● Your assignment
Once the data has been read, print it back in full, exactly.

● Dataset extract
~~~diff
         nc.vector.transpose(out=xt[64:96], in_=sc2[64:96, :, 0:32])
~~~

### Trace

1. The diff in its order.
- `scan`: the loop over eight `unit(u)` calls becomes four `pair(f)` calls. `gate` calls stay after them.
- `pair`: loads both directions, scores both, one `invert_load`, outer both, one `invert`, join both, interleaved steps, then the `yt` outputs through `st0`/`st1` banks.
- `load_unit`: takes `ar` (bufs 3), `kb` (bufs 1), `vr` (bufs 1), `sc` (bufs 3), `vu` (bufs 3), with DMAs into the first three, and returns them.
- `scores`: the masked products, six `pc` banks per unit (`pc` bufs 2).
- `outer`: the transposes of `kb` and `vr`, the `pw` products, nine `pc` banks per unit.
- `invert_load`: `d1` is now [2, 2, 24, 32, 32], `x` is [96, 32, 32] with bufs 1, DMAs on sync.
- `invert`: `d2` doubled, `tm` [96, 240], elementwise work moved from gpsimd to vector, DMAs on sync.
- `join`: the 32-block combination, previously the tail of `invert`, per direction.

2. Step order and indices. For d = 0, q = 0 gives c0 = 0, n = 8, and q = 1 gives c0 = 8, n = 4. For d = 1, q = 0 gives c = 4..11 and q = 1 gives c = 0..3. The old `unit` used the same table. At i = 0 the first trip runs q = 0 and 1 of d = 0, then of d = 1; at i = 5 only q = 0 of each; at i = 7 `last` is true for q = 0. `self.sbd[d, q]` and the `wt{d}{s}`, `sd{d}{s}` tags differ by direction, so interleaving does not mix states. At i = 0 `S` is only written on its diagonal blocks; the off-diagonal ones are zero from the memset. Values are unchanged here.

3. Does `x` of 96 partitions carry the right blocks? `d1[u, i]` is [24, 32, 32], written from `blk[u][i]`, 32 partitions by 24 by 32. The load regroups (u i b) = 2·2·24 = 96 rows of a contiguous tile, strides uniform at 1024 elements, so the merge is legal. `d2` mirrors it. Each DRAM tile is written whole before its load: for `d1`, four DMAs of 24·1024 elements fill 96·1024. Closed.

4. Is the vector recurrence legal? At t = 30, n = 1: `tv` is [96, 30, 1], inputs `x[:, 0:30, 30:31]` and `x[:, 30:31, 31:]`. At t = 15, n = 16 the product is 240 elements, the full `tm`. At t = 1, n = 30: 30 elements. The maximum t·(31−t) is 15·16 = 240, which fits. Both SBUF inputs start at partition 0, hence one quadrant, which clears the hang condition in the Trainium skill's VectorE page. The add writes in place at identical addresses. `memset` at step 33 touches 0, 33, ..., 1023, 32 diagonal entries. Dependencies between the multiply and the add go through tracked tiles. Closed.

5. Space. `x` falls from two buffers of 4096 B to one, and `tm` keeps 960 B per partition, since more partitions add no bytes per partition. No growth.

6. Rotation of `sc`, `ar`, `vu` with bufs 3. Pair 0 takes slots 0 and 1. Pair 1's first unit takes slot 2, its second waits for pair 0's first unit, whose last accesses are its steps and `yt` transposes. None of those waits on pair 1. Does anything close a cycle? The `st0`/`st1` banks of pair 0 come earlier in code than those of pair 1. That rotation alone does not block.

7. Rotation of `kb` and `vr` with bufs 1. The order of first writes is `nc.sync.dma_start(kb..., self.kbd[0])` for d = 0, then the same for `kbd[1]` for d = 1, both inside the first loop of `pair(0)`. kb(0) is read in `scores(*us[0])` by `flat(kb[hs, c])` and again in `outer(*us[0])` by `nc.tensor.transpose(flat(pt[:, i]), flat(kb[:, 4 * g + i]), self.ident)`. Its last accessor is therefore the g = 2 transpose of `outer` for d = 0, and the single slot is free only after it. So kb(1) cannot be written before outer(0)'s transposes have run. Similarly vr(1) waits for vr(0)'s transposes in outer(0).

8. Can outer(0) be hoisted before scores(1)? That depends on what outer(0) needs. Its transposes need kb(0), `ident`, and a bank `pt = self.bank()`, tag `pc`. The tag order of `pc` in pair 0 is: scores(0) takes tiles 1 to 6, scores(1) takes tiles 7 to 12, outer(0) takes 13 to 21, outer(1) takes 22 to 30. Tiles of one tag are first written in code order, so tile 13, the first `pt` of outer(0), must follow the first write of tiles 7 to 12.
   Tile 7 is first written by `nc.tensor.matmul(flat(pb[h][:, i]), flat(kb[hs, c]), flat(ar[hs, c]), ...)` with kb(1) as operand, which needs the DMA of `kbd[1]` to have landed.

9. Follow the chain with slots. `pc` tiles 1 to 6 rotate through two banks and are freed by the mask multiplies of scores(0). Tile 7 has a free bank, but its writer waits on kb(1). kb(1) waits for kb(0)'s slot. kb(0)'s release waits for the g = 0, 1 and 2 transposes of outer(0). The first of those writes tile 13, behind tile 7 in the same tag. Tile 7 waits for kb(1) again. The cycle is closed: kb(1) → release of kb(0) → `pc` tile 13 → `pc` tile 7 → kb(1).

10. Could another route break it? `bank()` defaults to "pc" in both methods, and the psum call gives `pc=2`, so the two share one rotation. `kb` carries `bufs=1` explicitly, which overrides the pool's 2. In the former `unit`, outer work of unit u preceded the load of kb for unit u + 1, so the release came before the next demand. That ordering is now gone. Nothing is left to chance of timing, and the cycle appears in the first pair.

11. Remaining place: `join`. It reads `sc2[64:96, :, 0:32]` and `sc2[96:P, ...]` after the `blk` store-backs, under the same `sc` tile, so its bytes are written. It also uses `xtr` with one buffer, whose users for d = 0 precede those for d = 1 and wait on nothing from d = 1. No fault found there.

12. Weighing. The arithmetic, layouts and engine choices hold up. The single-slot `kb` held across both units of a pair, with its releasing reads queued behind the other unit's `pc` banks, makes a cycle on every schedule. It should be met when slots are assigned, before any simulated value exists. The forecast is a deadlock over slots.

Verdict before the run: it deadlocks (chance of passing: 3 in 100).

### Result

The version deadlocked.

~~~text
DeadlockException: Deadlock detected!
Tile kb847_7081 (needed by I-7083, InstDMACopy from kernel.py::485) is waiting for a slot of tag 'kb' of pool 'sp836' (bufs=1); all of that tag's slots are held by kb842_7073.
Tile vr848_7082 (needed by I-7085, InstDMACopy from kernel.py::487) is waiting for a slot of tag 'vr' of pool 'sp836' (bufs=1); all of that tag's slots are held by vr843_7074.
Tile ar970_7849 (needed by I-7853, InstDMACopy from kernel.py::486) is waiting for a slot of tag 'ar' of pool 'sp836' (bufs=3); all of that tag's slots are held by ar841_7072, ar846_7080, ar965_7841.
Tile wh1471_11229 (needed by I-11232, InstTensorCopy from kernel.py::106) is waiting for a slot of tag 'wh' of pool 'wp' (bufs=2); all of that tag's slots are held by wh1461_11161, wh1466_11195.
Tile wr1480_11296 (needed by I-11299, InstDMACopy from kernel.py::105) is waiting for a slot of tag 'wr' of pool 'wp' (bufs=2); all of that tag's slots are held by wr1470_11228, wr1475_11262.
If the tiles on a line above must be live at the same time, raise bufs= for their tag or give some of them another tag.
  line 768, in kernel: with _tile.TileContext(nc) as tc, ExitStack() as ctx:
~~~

● Task output
~~~diff
         nc.vector.transpose(out=xt[64:96], in_=sc2[64:96, :, 0:32])
~~~

### Trace

1. The diff in its order.
- `scan`: the loop over eight `unit(u)` calls becomes four `pair(f)` calls. `gate` calls stay after them.
- `pair`: loads both directions, scores both, one `invert_load`, outer both, one `invert`, join both, interleaved steps, then the `yt` outputs through `st0`/`st1` banks.
- `load_unit`: takes `ar` (bufs 3), `kb` (bufs 1), `vr` (bufs 1), `sc` (bufs 3), `vu` (bufs 3), with DMAs into the first three, and returns them.
- `scores`: the masked products, six `pc` banks per unit (`pc` bufs 2).
- `outer`: the transposes of `kb` and `vr`, the `pw` products, nine `pc` banks per unit.
- `invert_load`: `d1` is now [2, 2, 24, 32, 32], `x` is [96, 32, 32] with bufs 1, DMAs on sync.
- `invert`: `d2` doubled, `tm` [96, 240], elementwise work moved from gpsimd to vector, DMAs on sync.
- `join`: the 32-block combination, previously the tail of `invert`, per direction.

2. Step order and indices. For d = 0, q = 0 gives c0 = 0, n = 8, and q = 1 gives c0 = 8, n = 4. For d = 1, q = 0 gives c = 4..11 and q = 1 gives c = 0..3. The old `unit` used the same table. At i = 0 the first trip runs q = 0 and 1 of d = 0, then of d = 1; at i = 5 only q = 0 of each; at i = 7 `last` is true for q = 0. `self.sbd[d, q]` and the `wt{d}{s}`, `sd{d}{s}` tags differ by direction, so interleaving does not mix states. At i = 0 `S` is only written on its diagonal blocks; the off-diagonal ones are zero from the memset. Values are unchanged here.

3. Does `x` of 96 partitions carry the right blocks? `d1[u, i]` is [24, 32, 32], written from `blk[u][i]`, 32 partitions by 24 by 32. The load regroups (u i b) = 2·2·24 = 96 rows of a contiguous tile, strides uniform at 1024 elements, so the merge is legal. `d2` mirrors it. Each DRAM tile is written whole before its load: for `d1`, four DMAs of 24·1024 elements fill 96·1024. Closed.

4. Is the vector recurrence legal? At t = 30, n = 1: `tv` is [96, 30, 1], inputs `x[:, 0:30, 30:31]` and `x[:, 30:31, 31:]`. At t = 15, n = 16 the product is 240 elements, the full `tm`. At t = 1, n = 30: 30 elements. The maximum t·(31−t) is 15·16 = 240, which fits. Both SBUF inputs start at partition 0, hence one quadrant, which clears the hang condition in the Trainium skill's VectorE page. The add writes in place at identical addresses. `memset` at step 33 touches 0, 33, ..., 1023, 32 diagonal entries. Dependencies between the multiply and the add go through tracked tiles. Closed.

5. Space. `x` falls from two buffers of 4096 B to one, and `tm` keeps 960 B per partition, since more partitions add no bytes per partition. No growth.

6. Rotation of `sc`, `ar`, `vu` with bufs 3. Pair 0 takes slots 0 and 1. Pair 1's first unit takes slot 2, its second waits for pair 0's first unit, whose last accesses are its steps and `yt` transposes. None of those waits on pair 1. Does anything close a cycle? The `st0`/`st1` banks of pair 0 come earlier in code than those of pair 1. That rotation alone does not block.

7. Rotation of `kb` and `vr` with bufs 1. The order of first writes is `nc.sync.dma_start(kb..., self.kbd[0])` for d = 0, then the same for `kbd[1]` for d = 1, both inside the first loop of `pair(0)`. kb(0) is read in `scores(*us[0])` by `flat(kb[hs, c])` and again in `outer(*us[0])` by `nc.tensor.transpose(flat(pt[:, i]), flat(kb[:, 4 * g + i]), self.ident)`. Its last accessor is therefore the g = 2 transpose of `outer` for d = 0, and the single slot is free only after it. So kb(1) cannot be written before outer(0)'s transposes have run. Similarly vr(1) waits for vr(0)'s transposes in outer(0).

8. Can outer(0) be hoisted before scores(1)? That depends on what outer(0) needs. Its transposes need kb(0), `ident`, and a bank `pt = self.bank()`, tag `pc`. The tag order of `pc` in pair 0 is: scores(0) takes tiles 1 to 6, scores(1) takes tiles 7 to 12, outer(0) takes 13 to 21, outer(1) takes 22 to 30. Tiles of one tag are first written in code order, so tile 13, the first `pt` of outer(0), must follow the first write of tiles 7 to 12.
   Tile 7 is first written by `nc.tensor.matmul(flat(pb[h][:, i]), flat(kb[hs, c]), flat(ar[hs, c]), ...)` with kb(1) as operand, which needs the DMA of `kbd[1]` to have landed.

9. Follow the chain with slots. `pc` tiles 1 to 6 rotate through two banks and are freed by the mask multiplies of scores(0). Tile 7 has a free bank, but its writer waits on kb(1). kb(1) waits for kb(0)'s slot. kb(0)'s release waits for the g = 0, 1 and 2 transposes of outer(0). The first of those writes tile 13, behind tile 7 in the same tag. Tile 7 waits for kb(1) again. The cycle is closed: kb(1) → release of kb(0) → `pc` tile 13 → `pc` tile 7 → kb(1).

10. Could another route break it? `bank()` defaults to "pc" in both methods, and the psum call gives `pc=2`, so the two share one rotation. `kb` carries `bufs=1` explicitly, which overrides the pool's 2. In the former `unit`, outer work of unit u preceded the load of kb for unit u + 1, so the release came before the next demand. That ordering is now gone. Nothing is left to chance of timing, and the cycle appears in the first pair.

11. Remaining place: `join`. It reads `sc2[64:96, :, 0:32]` and `sc2[96:P, ...]` after the `blk` store-backs, under the same `sc` tile, so its bytes are written. It also uses `xtr` with one buffer, whose users for d = 0 precede those for d = 1 and wait on nothing from d = 1. No fault found there.

12. Weighing. The arithmetic, layouts and engine choices hold up. The single-slot `kb` held across both units of a pair, with its releasing reads queued behind the other unit's `pc` banks, makes a cycle on every schedule. It should be met when slots are assigned, before any simulated value exists. The forecast is a deadlock over slots.

Verdict before the run: it deadlocks (chance of passing: 3 in 100).

### Result

The version deadlocked.

~~~text
DeadlockException: Deadlock detected!
Tile kb847_7081 (needed by I-7083, InstDMACopy from kernel.py::485) is waiting for a slot of tag 'kb' of pool 'sp836' (bufs=1); all of that tag's slots are held by kb842_7073.
Tile vr848_7082 (needed by I-7085, InstDMACopy from kernel.py::487) is waiting for a slot of tag 'vr' of pool 'sp836' (bufs=1); all of that tag's slots are held by vr843_7074.
Tile ar970_7849 (needed by I-7853, InstDMACopy from kernel.py::486) is waiting for a slot of tag 'ar' of pool 'sp836' (bufs=3); all of that tag's slots are held by ar841_7072, ar846_7080, ar965_7841.
Tile wh1471_11229 (needed by I-11232, InstTensorCopy from kernel.py::106) is waiting for a slot of tag 'wh' of pool 'wp' (bufs=2); all of that tag's slots are held by wh1461_11161, wh1466_11195.
Tile wr1480_11296 (needed by I-11299, InstDMACopy from kernel.py::105) is waiting for a slot of tag 'wr' of pool 'wp' (bufs=2); all of that tag's slots are held by wr1470_11228, wr1475_11262.
If the tiles on a line above must be live at the same time, raise bufs= for their tag or give some of them another tag.
  line 768, in kernel: with _tile.TileContext(nc) as tc, ExitStack() as ctx:
~~~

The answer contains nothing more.